Of the material below, only the lines from the line containing "norm_mix: float32 [2, 1024]" down to the line containing "gdn_norm: float32 [1, 128]" belong in the answer, written out exactly.

DATA FOR THIS EXERCISE Block Start

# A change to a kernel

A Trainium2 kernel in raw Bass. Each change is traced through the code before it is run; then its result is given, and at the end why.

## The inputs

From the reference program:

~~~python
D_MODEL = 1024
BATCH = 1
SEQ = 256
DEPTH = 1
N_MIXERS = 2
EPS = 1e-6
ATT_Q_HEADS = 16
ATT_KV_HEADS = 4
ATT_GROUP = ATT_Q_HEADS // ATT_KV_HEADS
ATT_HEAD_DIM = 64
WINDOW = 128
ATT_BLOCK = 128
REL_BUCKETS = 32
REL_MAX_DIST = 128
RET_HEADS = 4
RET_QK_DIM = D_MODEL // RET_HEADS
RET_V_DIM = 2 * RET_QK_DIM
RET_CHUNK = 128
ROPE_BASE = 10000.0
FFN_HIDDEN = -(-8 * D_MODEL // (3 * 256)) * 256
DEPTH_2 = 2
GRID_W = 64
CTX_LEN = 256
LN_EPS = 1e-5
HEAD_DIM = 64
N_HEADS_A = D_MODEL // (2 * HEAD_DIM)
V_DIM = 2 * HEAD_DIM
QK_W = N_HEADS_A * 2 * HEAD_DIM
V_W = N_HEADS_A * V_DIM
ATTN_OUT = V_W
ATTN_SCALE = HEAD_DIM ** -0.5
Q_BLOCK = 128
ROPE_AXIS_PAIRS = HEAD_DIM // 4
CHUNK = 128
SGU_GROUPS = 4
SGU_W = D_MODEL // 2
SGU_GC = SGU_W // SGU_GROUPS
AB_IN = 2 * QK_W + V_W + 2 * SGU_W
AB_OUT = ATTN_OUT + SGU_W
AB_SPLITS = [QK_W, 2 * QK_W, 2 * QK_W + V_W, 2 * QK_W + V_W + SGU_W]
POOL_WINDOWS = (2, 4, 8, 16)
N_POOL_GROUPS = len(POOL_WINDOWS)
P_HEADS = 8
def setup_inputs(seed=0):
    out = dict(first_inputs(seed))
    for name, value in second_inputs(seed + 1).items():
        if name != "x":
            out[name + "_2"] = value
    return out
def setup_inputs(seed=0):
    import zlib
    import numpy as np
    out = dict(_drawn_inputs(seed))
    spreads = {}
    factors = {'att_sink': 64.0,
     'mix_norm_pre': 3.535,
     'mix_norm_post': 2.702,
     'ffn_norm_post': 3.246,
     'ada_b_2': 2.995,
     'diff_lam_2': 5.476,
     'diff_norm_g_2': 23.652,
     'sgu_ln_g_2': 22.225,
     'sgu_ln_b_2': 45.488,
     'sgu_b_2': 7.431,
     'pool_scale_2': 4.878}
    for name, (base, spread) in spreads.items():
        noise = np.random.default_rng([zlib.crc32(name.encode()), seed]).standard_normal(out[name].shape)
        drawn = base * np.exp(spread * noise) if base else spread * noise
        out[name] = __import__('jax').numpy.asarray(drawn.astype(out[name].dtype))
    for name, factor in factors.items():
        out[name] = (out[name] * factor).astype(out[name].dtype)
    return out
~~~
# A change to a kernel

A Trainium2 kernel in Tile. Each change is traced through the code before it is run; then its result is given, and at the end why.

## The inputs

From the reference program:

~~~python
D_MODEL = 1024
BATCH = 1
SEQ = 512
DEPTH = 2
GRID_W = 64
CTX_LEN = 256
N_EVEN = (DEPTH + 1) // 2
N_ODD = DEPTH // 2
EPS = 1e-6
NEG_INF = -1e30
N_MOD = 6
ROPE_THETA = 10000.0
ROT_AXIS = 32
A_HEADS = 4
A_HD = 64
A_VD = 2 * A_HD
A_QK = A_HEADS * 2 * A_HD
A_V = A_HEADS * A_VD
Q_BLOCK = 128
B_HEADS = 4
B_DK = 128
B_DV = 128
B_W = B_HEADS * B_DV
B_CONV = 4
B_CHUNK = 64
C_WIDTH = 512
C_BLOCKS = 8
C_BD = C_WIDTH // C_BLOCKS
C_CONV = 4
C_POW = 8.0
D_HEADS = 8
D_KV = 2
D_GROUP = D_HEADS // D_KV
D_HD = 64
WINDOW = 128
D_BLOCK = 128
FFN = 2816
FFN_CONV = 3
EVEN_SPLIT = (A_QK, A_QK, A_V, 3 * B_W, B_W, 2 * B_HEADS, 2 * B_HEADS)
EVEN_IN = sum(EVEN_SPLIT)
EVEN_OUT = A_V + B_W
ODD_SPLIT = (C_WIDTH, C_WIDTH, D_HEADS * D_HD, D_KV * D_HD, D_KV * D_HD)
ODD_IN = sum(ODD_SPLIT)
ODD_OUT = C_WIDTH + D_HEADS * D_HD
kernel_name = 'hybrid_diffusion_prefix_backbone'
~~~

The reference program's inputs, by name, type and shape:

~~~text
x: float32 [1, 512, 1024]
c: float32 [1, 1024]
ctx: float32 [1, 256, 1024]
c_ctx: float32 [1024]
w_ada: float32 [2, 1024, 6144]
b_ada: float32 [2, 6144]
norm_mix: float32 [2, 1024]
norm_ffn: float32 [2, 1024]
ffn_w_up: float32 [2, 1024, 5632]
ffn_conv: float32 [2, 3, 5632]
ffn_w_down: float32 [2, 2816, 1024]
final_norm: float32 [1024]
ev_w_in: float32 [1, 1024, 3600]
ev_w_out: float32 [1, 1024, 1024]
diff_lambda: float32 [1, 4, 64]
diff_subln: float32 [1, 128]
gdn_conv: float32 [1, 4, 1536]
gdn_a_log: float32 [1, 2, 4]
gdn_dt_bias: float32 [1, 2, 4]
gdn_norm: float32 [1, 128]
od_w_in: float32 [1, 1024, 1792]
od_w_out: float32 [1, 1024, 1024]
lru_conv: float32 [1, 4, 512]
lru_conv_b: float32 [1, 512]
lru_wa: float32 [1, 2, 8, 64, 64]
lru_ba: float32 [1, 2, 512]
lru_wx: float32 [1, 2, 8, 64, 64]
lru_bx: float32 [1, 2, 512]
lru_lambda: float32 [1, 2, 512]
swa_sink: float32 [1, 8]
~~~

DATA FOR THIS EXERCISE Block End

RESPONSE FOR THIS EXERCISE
norm_mix: float32 [2, 1024]
norm_ffn: float32 [2, 1024]
ffn_w_up: float32 [2, 1024, 5632]
ffn_conv: float32 [2, 3, 5632]
ffn_w_down: float32 [2, 2816, 1024]
final_norm: float32 [1024]
ev_w_in: float32 [1, 1024, 3600]
ev_w_out: float32 [1, 1024, 1024]
diff_lambda: float32 [1, 4, 64]
diff_subln: float32 [1, 128]
gdn_conv: float32 [1, 4, 1536]
gdn_a_log: float32 [1, 2, 4]
gdn_dt_bias: float32 [1, 2, 4]
gdn_norm: float32 [1, 128]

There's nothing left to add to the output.